> [Exercise prompt]: Go line by line through the records below. Copy whichever lines contain the string "allp".
[Dataset records Boundary: Start]
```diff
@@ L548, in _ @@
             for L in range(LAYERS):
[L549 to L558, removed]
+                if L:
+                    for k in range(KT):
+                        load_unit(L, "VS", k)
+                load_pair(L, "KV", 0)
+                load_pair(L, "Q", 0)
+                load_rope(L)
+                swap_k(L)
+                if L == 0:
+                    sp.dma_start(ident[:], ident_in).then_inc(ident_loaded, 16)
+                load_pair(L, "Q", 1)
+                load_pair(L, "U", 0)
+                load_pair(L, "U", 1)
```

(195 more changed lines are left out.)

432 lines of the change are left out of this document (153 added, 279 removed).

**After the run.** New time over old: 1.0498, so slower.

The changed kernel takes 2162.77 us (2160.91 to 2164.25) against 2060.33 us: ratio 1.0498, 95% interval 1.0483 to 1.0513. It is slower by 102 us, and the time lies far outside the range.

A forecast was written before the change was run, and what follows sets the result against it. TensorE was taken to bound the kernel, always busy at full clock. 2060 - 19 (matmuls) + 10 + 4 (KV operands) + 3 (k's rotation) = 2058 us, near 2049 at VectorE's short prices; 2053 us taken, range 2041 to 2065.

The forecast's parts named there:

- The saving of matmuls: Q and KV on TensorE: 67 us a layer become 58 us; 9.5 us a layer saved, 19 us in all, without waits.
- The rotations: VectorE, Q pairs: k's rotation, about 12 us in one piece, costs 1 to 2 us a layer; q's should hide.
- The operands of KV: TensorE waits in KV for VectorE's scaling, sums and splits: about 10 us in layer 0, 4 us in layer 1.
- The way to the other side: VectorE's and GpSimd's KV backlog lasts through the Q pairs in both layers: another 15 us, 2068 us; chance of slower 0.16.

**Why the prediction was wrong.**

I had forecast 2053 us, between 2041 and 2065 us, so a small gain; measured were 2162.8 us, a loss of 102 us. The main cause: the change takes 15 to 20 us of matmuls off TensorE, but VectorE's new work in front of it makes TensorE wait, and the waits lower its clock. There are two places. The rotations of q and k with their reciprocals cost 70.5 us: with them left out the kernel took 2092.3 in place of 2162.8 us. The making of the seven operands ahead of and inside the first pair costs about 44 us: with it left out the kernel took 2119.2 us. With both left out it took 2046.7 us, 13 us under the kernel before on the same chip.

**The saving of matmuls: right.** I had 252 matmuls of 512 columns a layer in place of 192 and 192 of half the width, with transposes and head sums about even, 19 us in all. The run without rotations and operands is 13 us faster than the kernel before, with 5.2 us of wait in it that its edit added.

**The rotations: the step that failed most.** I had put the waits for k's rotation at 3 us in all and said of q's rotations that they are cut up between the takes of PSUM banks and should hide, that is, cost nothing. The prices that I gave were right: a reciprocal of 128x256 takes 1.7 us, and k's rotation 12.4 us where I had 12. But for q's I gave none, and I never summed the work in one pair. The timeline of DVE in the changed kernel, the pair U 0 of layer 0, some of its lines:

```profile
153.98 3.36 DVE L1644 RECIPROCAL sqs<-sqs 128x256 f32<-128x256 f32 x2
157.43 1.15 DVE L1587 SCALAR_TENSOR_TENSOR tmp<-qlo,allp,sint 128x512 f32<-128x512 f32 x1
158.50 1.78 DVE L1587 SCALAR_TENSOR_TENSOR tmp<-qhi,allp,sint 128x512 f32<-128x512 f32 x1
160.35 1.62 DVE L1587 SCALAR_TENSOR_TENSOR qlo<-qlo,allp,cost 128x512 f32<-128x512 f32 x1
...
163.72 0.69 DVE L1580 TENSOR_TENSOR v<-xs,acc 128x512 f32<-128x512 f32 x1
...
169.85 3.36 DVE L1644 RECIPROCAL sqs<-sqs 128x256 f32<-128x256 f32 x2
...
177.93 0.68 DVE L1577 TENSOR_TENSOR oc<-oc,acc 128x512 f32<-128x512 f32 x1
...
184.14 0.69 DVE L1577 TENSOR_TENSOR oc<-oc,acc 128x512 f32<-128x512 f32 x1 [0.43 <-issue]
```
[Dataset records Boundary: End]
> [Output for this exercise]:
157.43 1.15 DVE L1587 SCALAR_TENSOR_TENSOR tmp<-qlo,allp,sint 128x512 f32<-128x512 f32 x1
158.50 1.78 DVE L1587 SCALAR_TENSOR_TENSOR tmp<-qhi,allp,sint 128x512 f32<-128x512 f32 x1
160.35 1.62 DVE L1587 SCALAR_TENSOR_TENSOR qlo<-qlo,allp,cost 128x512 f32<-128x512 f32 x1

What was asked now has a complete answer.